→ Task brief:
Your answer should be the exact lines of the data below from the one containing "to 736.94) |" through the one containing "- its two conditions: Block"; please include nothing else.

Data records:
☆ ☆ ☆ ☆ ☆ ☆ ☆

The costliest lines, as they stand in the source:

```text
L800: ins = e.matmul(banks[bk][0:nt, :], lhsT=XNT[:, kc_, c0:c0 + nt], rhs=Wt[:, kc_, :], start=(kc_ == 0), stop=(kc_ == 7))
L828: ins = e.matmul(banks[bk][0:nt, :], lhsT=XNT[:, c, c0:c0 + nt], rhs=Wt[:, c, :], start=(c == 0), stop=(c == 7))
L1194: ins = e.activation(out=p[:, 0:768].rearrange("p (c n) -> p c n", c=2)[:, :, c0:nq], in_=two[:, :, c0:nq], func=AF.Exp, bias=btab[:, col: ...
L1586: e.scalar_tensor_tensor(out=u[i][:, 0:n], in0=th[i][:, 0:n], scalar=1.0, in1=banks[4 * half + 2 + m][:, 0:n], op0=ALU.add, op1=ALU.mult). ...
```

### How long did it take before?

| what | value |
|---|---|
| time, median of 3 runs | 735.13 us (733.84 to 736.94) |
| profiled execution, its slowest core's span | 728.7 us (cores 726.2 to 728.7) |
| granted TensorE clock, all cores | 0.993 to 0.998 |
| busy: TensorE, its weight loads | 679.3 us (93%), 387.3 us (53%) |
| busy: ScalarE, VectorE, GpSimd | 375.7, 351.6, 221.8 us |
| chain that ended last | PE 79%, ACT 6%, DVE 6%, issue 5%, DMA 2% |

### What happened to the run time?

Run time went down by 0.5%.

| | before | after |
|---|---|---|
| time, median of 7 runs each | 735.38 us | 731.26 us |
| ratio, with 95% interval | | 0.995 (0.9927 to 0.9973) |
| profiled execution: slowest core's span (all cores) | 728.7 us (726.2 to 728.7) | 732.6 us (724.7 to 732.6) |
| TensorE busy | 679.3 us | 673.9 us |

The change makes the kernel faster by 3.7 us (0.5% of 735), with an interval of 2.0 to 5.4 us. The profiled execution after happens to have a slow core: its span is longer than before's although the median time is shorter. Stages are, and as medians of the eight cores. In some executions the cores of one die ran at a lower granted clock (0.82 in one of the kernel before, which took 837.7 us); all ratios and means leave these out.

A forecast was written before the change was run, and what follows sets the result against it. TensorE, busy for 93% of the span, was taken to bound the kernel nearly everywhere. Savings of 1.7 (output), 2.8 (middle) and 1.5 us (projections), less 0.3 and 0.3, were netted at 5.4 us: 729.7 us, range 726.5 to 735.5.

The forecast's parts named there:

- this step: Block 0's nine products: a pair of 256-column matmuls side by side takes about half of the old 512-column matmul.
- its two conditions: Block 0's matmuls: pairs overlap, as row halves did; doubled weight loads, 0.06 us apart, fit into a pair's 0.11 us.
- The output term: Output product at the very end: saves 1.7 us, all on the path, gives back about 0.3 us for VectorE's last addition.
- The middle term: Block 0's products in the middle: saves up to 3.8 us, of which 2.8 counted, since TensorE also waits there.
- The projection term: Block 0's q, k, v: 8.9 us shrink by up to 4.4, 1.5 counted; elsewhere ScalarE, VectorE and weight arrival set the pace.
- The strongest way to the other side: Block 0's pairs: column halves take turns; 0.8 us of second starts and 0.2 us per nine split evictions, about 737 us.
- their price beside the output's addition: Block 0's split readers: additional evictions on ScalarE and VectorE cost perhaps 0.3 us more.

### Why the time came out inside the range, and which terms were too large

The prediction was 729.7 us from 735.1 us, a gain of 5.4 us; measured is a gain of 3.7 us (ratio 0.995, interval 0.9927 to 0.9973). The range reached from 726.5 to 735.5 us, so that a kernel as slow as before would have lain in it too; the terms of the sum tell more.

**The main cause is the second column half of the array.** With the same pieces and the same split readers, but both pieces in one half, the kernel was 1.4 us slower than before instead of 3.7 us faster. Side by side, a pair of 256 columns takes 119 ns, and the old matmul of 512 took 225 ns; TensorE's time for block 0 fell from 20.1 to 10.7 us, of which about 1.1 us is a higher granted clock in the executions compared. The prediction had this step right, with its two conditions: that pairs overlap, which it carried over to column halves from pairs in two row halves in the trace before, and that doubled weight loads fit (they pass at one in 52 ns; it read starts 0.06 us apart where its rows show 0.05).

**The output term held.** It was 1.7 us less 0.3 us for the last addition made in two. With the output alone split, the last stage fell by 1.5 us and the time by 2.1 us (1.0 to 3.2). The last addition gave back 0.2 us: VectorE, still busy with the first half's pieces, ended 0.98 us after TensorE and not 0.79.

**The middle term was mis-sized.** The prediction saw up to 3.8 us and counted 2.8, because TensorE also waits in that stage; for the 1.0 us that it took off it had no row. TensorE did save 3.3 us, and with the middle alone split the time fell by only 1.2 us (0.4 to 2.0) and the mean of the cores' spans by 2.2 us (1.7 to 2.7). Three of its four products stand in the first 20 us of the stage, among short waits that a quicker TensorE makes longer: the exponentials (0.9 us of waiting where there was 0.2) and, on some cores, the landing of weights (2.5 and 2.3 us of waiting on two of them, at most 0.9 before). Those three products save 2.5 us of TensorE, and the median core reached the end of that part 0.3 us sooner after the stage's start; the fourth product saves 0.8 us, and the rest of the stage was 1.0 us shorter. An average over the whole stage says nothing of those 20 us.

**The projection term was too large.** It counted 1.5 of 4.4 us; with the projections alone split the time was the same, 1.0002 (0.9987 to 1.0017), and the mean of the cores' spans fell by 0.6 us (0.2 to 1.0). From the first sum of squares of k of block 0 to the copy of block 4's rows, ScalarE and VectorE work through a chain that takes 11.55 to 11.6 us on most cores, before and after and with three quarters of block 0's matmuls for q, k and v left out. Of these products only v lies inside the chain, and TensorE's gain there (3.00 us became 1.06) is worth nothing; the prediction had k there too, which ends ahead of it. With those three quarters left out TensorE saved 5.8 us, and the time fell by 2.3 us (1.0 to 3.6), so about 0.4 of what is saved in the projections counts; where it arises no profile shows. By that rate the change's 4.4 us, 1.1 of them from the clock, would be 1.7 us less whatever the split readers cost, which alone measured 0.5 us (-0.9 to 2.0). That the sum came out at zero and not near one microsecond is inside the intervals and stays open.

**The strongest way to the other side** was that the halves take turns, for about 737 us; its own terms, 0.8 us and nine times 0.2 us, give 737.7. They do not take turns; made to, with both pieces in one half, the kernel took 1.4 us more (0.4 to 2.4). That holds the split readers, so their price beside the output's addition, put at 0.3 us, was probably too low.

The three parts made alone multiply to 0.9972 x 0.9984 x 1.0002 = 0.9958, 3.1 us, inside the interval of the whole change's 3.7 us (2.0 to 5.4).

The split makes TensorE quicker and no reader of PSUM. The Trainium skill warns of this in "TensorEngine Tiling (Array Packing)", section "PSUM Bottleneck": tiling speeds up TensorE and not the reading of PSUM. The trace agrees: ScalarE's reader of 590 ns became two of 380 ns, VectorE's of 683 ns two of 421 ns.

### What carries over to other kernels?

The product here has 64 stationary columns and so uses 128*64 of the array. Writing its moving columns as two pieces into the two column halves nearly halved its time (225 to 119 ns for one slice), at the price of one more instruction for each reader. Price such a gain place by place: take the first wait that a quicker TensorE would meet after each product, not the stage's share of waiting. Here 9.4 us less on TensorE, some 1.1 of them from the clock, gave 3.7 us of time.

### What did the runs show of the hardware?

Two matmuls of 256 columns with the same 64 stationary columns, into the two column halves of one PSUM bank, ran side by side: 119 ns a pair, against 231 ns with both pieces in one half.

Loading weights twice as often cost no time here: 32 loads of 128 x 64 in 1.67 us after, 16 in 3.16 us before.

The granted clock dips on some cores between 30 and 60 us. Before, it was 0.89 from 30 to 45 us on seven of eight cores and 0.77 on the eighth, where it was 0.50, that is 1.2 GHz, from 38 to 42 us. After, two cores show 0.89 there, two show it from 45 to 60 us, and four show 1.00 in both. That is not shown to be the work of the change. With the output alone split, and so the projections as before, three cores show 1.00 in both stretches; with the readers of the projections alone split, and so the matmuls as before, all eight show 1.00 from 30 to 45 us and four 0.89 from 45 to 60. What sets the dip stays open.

☆ ☆ ☆ ☆ ☆ ☆ ☆

→ Answer section:
| time, median of 3 runs | 735.13 us (733.84 to 736.94) |
| profiled execution, its slowest core's span | 728.7 us (cores 726.2 to 728.7) |
| granted TensorE clock, all cores | 0.993 to 0.998 |
| busy: TensorE, its weight loads | 679.3 us (93%), 387.3 us (53%) |
| busy: ScalarE, VectorE, GpSimd | 375.7, 351.6, 221.8 us |
| chain that ended last | PE 79%, ACT 6%, DVE 6%, issue 5%, DMA 2% |

### What happened to the run time?

Run time went down by 0.5%.

| | before | after |
|---|---|---|
| time, median of 7 runs each | 735.38 us | 731.26 us |
| ratio, with 95% interval | | 0.995 (0.9927 to 0.9973) |
| profiled execution: slowest core's span (all cores) | 728.7 us (726.2 to 728.7) | 732.6 us (724.7 to 732.6) |
| TensorE busy | 679.3 us | 673.9 us |

The change makes the kernel faster by 3.7 us (0.5% of 735), with an interval of 2.0 to 5.4 us. The profiled execution after happens to have a slow core: its span is longer than before's although the median time is shorter. Stages are, and as medians of the eight cores. In some executions the cores of one die ran at a lower granted clock (0.82 in one of the kernel before, which took 837.7 us); all ratios and means leave these out.

A forecast was written before the change was run, and what follows sets the result against it. TensorE, busy for 93% of the span, was taken to bound the kernel nearly everywhere. Savings of 1.7 (output), 2.8 (middle) and 1.5 us (projections), less 0.3 and 0.3, were netted at 5.4 us: 729.7 us, range 726.5 to 735.5.

The forecast's parts named there:

- this step: Block 0's nine products: a pair of 256-column matmuls side by side takes about half of the old 512-column matmul.
- its two conditions: Block 0's matmuls: pairs overlap, as row halves did; doubled weight loads, 0.06 us apart, fit into a pair's 0.11 us.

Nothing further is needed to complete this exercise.